# LISTED RECORDS

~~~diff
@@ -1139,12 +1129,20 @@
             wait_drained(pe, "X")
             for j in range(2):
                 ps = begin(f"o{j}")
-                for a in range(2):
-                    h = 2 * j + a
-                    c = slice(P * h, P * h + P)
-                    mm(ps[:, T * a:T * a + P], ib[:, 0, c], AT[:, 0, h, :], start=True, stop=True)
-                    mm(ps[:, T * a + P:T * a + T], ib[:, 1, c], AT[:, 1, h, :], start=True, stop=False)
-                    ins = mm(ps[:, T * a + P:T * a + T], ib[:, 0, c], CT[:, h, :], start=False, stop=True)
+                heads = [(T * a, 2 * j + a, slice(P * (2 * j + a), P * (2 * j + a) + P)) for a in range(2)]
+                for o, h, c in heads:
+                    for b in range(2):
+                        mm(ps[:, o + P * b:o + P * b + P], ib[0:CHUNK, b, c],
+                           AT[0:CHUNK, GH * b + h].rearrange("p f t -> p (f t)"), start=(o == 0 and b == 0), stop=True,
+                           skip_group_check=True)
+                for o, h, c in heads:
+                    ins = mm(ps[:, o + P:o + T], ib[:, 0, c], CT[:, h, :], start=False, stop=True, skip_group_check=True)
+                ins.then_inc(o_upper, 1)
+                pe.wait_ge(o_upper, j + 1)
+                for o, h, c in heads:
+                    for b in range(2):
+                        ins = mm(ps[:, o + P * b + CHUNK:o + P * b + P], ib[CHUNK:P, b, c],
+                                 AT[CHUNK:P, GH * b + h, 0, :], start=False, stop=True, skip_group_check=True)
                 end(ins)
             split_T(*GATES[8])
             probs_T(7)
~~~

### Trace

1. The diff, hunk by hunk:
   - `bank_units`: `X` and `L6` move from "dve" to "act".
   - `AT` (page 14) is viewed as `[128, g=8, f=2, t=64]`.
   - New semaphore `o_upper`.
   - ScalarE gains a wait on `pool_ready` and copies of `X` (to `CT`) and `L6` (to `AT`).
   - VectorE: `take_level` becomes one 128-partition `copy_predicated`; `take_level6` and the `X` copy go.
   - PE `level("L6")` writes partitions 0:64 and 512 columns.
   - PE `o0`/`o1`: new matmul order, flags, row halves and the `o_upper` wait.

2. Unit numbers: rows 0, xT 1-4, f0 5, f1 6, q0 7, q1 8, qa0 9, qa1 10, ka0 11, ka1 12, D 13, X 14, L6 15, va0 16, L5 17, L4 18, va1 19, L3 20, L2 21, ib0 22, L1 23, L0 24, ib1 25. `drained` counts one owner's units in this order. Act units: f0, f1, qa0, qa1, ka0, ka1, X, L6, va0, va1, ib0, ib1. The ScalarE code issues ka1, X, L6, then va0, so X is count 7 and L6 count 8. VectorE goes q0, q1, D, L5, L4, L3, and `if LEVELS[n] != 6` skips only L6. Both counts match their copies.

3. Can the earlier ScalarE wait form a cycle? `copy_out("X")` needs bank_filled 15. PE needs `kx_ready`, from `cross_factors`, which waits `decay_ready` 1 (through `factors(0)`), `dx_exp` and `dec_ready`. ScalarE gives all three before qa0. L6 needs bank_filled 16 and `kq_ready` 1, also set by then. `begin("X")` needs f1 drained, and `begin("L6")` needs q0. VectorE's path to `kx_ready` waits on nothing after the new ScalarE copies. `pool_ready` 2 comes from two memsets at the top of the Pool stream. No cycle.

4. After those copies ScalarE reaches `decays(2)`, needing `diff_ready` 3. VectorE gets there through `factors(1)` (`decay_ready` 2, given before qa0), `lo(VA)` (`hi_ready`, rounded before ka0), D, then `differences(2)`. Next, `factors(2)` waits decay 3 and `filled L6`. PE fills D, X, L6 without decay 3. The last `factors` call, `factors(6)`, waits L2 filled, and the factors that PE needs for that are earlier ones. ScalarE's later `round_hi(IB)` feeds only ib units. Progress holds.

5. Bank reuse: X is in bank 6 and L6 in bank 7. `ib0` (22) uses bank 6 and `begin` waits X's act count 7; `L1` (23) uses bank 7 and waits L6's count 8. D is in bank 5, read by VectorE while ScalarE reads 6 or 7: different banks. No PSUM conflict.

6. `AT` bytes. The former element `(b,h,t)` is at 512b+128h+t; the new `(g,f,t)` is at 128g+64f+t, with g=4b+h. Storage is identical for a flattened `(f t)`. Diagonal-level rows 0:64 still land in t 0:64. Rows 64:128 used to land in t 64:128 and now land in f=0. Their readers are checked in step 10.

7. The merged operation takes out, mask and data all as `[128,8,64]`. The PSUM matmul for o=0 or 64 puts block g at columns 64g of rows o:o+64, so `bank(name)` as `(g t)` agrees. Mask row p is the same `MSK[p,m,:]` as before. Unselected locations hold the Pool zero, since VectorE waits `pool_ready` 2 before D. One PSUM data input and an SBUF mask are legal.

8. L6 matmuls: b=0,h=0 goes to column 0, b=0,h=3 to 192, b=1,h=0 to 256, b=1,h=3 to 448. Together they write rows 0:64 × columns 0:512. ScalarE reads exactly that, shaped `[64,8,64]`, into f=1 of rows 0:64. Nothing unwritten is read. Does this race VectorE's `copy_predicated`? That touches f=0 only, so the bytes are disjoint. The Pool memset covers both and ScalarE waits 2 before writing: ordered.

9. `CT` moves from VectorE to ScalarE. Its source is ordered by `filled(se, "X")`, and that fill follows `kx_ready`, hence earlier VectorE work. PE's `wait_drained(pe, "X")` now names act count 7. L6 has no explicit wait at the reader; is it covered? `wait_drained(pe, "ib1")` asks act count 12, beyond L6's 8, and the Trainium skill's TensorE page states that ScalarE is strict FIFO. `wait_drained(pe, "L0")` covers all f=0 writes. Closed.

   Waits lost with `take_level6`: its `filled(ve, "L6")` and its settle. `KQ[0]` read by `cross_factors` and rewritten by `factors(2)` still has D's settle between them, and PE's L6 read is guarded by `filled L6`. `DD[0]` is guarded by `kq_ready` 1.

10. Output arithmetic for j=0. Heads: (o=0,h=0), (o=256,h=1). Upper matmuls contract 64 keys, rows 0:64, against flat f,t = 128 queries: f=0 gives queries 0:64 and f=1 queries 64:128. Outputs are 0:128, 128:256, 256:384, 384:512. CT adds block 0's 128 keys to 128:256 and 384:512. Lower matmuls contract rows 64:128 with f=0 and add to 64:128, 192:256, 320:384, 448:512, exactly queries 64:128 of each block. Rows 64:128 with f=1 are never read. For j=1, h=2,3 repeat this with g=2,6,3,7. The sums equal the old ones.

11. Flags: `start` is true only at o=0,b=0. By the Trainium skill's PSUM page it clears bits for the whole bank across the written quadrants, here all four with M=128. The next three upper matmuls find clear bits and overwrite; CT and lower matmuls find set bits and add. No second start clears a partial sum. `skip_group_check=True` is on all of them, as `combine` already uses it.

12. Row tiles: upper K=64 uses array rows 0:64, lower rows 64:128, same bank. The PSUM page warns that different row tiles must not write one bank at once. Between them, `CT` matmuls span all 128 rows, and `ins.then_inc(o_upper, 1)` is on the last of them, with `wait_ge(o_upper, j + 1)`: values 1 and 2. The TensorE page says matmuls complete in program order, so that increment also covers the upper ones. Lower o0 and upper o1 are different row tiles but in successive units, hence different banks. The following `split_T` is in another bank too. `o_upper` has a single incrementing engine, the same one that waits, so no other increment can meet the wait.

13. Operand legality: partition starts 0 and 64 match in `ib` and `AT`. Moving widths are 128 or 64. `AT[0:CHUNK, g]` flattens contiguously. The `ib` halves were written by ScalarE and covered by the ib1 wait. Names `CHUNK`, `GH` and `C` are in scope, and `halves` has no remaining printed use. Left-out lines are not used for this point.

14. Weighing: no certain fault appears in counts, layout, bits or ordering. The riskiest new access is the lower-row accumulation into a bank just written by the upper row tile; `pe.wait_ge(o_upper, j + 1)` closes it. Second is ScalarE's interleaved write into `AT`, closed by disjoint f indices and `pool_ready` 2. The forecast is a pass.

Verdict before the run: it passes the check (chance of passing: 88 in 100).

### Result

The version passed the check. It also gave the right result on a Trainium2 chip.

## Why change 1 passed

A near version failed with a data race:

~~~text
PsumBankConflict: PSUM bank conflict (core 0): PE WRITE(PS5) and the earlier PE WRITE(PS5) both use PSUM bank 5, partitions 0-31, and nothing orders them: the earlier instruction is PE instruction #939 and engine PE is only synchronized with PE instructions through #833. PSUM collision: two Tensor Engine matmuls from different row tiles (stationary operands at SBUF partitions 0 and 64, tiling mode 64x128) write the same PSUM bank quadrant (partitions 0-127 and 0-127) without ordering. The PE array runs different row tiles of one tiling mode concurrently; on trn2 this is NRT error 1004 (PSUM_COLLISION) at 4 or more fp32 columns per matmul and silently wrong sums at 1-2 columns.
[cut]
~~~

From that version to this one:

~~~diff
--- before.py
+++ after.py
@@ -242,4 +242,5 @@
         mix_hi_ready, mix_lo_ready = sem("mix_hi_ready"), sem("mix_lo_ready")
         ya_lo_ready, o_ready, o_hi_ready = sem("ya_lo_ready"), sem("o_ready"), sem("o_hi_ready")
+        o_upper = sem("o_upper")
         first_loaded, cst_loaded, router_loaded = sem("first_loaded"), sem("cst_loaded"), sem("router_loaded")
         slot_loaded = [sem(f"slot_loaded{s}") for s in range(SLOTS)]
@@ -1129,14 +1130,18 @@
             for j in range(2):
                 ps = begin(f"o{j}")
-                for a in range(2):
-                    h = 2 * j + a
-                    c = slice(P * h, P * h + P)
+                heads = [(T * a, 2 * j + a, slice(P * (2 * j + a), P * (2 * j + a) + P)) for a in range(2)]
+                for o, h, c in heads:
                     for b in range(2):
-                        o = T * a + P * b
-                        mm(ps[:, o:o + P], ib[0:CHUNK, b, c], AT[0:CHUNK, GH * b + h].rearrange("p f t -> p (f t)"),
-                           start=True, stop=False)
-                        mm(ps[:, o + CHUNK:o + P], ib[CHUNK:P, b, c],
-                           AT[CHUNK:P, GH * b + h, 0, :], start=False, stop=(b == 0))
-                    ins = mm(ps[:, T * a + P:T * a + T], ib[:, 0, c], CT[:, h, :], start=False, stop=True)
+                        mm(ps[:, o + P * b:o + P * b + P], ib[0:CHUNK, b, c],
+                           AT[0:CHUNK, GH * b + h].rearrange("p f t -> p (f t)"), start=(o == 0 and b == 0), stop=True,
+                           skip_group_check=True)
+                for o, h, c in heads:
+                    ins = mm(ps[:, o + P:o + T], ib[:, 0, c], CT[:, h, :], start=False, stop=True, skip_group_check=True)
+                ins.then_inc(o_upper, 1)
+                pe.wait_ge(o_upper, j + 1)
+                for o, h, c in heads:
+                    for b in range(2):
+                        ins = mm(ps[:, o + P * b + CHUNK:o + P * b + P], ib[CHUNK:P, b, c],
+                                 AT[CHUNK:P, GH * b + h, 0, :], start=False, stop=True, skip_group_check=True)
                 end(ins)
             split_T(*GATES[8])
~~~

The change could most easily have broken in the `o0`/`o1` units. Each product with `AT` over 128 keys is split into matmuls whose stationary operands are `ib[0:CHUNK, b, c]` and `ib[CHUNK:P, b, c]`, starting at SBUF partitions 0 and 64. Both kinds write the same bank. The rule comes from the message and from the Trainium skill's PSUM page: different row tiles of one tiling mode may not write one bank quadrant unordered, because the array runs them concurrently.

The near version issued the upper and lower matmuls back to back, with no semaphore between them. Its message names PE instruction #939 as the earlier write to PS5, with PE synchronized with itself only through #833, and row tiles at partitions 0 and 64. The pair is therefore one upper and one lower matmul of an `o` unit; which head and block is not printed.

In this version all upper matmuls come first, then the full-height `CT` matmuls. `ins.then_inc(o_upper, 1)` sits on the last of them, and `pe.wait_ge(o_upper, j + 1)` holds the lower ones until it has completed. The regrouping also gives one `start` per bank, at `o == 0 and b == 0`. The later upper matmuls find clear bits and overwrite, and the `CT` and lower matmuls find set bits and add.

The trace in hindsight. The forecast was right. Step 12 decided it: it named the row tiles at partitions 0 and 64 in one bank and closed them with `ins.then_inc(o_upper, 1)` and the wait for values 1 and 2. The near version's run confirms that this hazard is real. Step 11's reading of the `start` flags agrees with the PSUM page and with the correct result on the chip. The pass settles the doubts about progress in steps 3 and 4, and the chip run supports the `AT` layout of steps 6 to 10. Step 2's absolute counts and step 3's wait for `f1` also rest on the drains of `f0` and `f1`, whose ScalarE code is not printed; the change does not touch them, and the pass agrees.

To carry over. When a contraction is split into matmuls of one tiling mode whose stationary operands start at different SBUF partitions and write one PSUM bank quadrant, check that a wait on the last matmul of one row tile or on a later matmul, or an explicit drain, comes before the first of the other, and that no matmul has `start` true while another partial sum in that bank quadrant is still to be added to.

---

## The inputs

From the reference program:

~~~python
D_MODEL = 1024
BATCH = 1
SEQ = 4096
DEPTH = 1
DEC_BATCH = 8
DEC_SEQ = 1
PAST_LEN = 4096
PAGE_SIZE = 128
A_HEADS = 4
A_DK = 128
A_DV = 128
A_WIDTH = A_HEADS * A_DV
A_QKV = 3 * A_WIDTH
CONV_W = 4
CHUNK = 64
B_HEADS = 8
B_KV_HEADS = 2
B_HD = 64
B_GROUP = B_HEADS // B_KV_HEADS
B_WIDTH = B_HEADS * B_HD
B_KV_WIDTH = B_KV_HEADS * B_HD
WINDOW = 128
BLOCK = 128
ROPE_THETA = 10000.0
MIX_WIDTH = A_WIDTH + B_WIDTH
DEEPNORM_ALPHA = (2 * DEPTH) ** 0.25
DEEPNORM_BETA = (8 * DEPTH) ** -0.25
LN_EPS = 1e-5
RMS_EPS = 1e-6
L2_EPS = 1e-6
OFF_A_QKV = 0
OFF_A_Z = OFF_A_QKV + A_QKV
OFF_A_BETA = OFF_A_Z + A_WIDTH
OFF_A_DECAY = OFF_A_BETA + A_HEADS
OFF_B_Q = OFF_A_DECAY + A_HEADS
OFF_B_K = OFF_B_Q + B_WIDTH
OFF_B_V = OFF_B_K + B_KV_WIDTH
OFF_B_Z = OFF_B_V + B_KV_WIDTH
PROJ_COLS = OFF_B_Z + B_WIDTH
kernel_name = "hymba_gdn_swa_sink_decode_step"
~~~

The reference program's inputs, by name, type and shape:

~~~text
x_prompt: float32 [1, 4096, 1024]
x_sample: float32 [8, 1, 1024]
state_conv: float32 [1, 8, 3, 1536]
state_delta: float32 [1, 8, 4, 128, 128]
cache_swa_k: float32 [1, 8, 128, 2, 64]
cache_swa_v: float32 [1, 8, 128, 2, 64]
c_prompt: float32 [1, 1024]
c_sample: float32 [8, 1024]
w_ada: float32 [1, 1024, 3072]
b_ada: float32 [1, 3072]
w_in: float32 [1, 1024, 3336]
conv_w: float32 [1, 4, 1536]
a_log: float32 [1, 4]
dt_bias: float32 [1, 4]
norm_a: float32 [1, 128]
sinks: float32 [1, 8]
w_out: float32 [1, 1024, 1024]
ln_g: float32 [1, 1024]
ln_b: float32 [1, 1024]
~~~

# TASK INSTRUCTIONS
Copy the lines above that hold the word "covered".

# ANSWER TO THE PROBLEM
9. `CT` moves from VectorE to ScalarE. Its source is ordered by `filled(se, "X")`, and that fill follows `kx_ready`, hence earlier VectorE work. PE's `wait_drained(pe, "X")` now names act count 7. L6 has no explicit wait at the reader; is it covered? `wait_drained(pe, "ib1")` asks act count 12, beyond L6's 8, and the Trainium skill's TensorE page states that ScalarE is strict FIFO. `wait_drained(pe, "L0")` covers all f=0 writes. Closed.
13. Operand legality: partition starts 0 and 64 match in `ib` and `AT`. Moving widths are 128 or 64. `AT[0:CHUNK, g]` flattens contiguously. The `ib` halves were written by ScalarE and covered by the ib1 wait. Names `CHUNK`, `GH` and `C` are in scope, and `halves` has no remaining printed use. Left-out lines are not used for this point.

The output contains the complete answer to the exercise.